§ Exercise details
Among the lines below, count those that include "rearrange", and state the count alone.

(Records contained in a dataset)
+ + + + + + +

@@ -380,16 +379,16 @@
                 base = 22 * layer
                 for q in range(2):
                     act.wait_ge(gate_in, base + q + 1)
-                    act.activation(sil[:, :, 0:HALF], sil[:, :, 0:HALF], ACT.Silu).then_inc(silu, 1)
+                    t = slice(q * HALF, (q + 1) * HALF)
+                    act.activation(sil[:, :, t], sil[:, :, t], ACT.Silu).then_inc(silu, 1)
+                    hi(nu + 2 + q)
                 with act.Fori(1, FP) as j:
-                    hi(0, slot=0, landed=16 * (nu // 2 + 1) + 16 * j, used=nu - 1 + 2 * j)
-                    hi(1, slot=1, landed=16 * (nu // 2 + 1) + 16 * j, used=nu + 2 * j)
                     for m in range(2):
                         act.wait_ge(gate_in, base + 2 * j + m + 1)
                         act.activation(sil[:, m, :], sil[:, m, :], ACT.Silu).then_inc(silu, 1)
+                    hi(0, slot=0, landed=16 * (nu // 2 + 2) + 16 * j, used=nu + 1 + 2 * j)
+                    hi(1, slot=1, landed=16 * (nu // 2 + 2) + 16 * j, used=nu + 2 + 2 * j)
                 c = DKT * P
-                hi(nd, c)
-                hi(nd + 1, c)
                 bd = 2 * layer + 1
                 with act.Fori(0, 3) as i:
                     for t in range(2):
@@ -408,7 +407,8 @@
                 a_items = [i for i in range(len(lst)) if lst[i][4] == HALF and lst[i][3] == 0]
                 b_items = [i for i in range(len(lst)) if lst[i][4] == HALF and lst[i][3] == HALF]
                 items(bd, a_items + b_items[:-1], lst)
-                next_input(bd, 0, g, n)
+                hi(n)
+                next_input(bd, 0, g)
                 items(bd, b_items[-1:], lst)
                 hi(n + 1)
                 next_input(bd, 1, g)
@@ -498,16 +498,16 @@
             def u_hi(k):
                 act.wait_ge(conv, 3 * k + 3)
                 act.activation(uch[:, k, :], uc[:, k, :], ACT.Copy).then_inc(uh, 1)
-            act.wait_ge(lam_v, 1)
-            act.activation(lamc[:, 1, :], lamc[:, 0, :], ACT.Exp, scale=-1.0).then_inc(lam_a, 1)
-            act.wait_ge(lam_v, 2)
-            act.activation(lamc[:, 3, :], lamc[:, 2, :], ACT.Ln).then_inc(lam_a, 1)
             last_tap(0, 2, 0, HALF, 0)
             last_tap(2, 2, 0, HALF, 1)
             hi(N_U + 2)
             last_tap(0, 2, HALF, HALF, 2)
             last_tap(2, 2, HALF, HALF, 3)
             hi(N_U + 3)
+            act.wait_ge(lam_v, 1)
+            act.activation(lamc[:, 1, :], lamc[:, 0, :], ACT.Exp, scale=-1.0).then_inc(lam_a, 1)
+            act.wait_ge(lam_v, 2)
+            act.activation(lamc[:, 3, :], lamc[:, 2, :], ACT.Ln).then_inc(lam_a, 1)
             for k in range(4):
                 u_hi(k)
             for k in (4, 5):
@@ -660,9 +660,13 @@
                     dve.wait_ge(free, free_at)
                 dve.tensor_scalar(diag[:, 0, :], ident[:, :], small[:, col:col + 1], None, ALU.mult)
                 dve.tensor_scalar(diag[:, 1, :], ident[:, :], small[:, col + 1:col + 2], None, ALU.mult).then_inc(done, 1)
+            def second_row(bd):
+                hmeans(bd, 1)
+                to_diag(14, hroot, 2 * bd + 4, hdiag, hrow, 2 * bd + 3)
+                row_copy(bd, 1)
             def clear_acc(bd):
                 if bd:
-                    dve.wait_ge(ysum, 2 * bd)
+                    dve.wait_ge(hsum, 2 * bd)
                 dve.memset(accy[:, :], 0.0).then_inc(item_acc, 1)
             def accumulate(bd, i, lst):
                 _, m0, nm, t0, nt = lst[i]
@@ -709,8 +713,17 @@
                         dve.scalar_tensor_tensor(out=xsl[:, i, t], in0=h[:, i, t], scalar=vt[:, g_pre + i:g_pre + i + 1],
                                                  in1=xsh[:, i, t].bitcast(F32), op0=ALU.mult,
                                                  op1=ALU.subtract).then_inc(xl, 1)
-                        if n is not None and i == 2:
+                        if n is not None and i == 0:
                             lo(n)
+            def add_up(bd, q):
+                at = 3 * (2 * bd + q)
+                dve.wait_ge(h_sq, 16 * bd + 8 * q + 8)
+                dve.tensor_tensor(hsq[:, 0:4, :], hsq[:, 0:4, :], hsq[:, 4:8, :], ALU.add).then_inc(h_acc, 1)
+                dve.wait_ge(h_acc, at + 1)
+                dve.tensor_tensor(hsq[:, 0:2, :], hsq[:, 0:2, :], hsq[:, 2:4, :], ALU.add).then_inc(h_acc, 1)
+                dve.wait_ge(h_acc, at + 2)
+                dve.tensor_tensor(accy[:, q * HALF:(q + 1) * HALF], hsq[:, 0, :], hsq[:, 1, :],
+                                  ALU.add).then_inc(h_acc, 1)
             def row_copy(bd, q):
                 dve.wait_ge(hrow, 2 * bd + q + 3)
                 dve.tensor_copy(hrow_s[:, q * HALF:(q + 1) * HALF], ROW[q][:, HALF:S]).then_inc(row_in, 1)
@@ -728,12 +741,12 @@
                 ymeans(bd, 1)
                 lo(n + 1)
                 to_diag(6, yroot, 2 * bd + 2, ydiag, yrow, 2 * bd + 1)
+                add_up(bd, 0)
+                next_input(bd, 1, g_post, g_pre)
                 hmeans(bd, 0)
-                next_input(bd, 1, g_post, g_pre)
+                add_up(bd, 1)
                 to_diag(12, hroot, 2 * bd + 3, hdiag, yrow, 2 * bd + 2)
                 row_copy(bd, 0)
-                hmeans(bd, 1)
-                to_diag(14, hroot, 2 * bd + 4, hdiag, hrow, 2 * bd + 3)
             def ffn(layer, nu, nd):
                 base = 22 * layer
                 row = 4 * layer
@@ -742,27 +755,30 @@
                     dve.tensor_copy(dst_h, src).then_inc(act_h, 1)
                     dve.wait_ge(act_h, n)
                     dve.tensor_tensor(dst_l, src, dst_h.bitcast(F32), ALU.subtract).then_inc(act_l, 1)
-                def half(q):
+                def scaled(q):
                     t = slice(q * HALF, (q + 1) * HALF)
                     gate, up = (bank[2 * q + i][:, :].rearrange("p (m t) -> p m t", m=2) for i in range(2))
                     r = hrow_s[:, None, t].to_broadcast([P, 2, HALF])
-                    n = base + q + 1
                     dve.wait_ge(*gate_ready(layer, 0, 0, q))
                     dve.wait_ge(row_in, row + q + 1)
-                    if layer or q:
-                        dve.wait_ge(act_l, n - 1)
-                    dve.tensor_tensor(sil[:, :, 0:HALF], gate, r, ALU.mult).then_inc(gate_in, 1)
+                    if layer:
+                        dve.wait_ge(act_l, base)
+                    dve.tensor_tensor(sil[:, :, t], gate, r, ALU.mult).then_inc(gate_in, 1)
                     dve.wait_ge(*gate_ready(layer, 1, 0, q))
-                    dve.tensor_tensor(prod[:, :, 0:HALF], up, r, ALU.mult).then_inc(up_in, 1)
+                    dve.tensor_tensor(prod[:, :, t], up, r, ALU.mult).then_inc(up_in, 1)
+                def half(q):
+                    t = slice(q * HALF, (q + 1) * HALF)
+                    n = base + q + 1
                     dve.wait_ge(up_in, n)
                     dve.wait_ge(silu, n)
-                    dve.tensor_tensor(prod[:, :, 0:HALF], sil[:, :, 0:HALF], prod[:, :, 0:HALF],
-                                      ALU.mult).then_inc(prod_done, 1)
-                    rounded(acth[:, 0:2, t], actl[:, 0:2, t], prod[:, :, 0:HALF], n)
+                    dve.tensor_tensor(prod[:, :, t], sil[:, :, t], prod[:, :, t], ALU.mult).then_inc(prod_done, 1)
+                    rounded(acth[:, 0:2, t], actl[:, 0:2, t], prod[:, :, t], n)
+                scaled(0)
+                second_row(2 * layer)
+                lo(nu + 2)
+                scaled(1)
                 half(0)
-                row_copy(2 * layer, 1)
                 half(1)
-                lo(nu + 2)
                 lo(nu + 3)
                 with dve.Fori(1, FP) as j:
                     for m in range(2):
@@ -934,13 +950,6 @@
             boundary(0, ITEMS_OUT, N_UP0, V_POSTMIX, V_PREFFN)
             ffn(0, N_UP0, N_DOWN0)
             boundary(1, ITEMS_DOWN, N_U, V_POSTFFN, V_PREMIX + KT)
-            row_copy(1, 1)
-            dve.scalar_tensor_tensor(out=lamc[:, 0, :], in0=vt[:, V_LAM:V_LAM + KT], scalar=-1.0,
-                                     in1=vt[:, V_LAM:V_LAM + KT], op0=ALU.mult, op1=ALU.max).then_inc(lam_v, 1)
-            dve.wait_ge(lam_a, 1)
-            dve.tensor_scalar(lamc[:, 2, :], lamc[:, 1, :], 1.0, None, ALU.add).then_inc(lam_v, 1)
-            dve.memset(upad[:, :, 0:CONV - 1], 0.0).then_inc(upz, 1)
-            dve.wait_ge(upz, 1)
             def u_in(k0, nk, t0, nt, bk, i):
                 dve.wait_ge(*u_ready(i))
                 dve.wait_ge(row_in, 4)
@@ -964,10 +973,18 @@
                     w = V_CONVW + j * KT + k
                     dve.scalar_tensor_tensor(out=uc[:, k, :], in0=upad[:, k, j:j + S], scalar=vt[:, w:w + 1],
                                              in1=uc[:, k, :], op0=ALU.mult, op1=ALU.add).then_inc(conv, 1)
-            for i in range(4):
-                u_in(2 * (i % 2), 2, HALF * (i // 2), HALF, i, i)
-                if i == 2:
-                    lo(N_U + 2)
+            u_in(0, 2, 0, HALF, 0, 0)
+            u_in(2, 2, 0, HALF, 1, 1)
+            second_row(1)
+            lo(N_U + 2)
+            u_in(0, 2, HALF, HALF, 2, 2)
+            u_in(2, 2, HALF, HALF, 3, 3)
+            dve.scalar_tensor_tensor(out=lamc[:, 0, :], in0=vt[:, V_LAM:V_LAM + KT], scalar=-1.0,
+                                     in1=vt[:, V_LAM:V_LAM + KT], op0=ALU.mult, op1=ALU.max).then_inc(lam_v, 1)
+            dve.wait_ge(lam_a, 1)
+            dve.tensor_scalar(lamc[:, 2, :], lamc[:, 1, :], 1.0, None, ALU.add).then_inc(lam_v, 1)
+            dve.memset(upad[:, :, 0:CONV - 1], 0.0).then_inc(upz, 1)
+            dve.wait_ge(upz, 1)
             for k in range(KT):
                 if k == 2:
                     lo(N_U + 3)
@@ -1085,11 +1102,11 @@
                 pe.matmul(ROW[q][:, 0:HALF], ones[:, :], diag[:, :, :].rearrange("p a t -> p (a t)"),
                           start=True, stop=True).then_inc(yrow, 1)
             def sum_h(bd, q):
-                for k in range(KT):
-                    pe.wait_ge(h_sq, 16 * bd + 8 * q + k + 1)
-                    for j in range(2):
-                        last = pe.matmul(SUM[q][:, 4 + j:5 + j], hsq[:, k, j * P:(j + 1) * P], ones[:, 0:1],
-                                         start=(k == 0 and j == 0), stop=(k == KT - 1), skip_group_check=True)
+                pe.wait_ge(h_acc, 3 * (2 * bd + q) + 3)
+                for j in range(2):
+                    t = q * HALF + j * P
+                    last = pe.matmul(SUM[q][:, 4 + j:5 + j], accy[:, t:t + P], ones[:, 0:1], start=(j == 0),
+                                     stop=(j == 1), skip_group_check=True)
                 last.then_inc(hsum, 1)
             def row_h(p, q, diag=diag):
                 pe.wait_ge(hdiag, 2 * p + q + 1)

+ + + + + + +

§ Your response
2